Starting with the first line below, reproduce each line exactly until you have included the one bearing "## Why change 1 failed".
***** Excerpted data
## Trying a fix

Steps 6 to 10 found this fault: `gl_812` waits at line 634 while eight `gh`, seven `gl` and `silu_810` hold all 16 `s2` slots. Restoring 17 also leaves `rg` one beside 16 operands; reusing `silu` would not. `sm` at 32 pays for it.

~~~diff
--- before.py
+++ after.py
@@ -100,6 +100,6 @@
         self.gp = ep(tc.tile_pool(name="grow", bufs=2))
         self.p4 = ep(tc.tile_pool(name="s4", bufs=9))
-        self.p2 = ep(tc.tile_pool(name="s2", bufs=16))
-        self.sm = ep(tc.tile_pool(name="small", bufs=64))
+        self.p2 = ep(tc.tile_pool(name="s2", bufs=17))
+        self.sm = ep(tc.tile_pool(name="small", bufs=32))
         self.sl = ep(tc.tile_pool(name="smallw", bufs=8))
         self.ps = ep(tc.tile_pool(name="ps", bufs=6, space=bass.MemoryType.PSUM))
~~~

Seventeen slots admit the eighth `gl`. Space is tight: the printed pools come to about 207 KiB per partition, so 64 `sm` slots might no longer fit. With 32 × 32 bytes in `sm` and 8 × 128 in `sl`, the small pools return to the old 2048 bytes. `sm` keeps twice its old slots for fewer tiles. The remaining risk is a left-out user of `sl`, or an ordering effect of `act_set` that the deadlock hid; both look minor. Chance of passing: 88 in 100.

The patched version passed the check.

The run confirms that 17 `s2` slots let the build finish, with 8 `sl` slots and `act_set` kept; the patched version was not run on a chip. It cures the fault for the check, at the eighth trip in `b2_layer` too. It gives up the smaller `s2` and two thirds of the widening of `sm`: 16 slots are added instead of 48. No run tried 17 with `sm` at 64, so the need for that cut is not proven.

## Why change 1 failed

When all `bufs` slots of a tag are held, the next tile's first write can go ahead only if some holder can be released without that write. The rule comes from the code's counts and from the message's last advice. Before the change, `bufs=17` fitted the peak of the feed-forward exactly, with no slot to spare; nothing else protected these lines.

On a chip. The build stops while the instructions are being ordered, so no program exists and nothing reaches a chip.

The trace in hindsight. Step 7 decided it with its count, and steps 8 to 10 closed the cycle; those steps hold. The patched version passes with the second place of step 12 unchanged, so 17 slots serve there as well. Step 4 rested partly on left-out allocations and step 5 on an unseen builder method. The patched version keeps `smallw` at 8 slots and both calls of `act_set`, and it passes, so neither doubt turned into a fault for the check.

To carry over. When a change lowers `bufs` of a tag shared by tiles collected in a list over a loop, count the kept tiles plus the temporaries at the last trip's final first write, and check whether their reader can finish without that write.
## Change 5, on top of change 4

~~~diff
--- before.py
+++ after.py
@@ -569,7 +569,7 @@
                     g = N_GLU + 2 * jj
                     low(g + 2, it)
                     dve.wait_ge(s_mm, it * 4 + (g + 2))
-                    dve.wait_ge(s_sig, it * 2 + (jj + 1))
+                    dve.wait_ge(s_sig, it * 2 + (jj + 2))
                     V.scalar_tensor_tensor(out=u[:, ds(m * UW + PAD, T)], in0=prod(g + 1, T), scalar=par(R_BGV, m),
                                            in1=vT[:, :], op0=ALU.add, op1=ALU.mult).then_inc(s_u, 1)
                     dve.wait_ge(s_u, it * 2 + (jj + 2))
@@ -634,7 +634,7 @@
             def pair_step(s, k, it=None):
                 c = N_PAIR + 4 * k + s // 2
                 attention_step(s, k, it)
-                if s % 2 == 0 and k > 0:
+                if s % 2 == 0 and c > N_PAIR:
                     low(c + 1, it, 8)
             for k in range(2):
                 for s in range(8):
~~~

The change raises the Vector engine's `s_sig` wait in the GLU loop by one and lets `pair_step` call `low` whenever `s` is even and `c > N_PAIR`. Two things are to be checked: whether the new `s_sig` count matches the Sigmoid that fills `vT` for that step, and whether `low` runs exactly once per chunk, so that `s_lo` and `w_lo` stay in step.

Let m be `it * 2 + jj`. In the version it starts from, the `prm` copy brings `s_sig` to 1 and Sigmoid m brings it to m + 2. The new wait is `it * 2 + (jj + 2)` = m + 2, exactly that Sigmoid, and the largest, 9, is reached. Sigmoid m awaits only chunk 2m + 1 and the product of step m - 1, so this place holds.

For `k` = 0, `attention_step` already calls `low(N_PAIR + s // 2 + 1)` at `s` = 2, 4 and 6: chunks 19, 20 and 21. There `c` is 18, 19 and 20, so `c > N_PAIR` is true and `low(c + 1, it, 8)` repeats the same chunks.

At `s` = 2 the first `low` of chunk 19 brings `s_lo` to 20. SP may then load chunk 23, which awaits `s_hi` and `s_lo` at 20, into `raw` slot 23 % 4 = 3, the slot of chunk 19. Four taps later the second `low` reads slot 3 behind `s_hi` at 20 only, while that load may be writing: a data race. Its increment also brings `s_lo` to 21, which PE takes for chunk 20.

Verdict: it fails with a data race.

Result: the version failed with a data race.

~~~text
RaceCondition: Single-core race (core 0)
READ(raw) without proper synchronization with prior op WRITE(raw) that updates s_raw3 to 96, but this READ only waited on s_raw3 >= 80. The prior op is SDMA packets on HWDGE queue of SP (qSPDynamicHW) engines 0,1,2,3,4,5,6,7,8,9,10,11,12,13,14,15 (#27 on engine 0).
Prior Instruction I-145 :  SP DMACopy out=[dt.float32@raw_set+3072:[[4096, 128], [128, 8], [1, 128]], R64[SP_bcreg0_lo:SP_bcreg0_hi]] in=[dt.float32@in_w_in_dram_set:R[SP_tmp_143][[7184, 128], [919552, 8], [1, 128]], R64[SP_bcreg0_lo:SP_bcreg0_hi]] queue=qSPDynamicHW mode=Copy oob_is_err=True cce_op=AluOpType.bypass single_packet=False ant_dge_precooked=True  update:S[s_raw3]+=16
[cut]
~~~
**********
Reply to the task:
## Trying a fix

Steps 6 to 10 found this fault: `gl_812` waits at line 634 while eight `gh`, seven `gl` and `silu_810` hold all 16 `s2` slots. Restoring 17 also leaves `rg` one beside 16 operands; reusing `silu` would not. `sm` at 32 pays for it.

~~~diff
--- before.py
+++ after.py
@@ -100,6 +100,6 @@
         self.gp = ep(tc.tile_pool(name="grow", bufs=2))
         self.p4 = ep(tc.tile_pool(name="s4", bufs=9))
-        self.p2 = ep(tc.tile_pool(name="s2", bufs=16))
-        self.sm = ep(tc.tile_pool(name="small", bufs=64))
+        self.p2 = ep(tc.tile_pool(name="s2", bufs=17))
+        self.sm = ep(tc.tile_pool(name="small", bufs=32))
         self.sl = ep(tc.tile_pool(name="smallw", bufs=8))
         self.ps = ep(tc.tile_pool(name="ps", bufs=6, space=bass.MemoryType.PSUM))
~~~

Seventeen slots admit the eighth `gl`. Space is tight: the printed pools come to about 207 KiB per partition, so 64 `sm` slots might no longer fit. With 32 × 32 bytes in `sm` and 8 × 128 in `sl`, the small pools return to the old 2048 bytes. `sm` keeps twice its old slots for fewer tiles. The remaining risk is a left-out user of `sl`, or an ordering effect of `act_set` that the deadlock hid; both look minor. Chance of passing: 88 in 100.

The patched version passed the check.

The run confirms that 17 `s2` slots let the build finish, with 8 `sl` slots and `act_set` kept; the patched version was not run on a chip. It cures the fault for the check, at the eighth trip in `b2_layer` too. It gives up the smaller `s2` and two thirds of the widening of `sm`: 16 slots are added instead of 48. No run tried 17 with `sm` at 64, so the need for that cut is not proven.

## Why change 1 failed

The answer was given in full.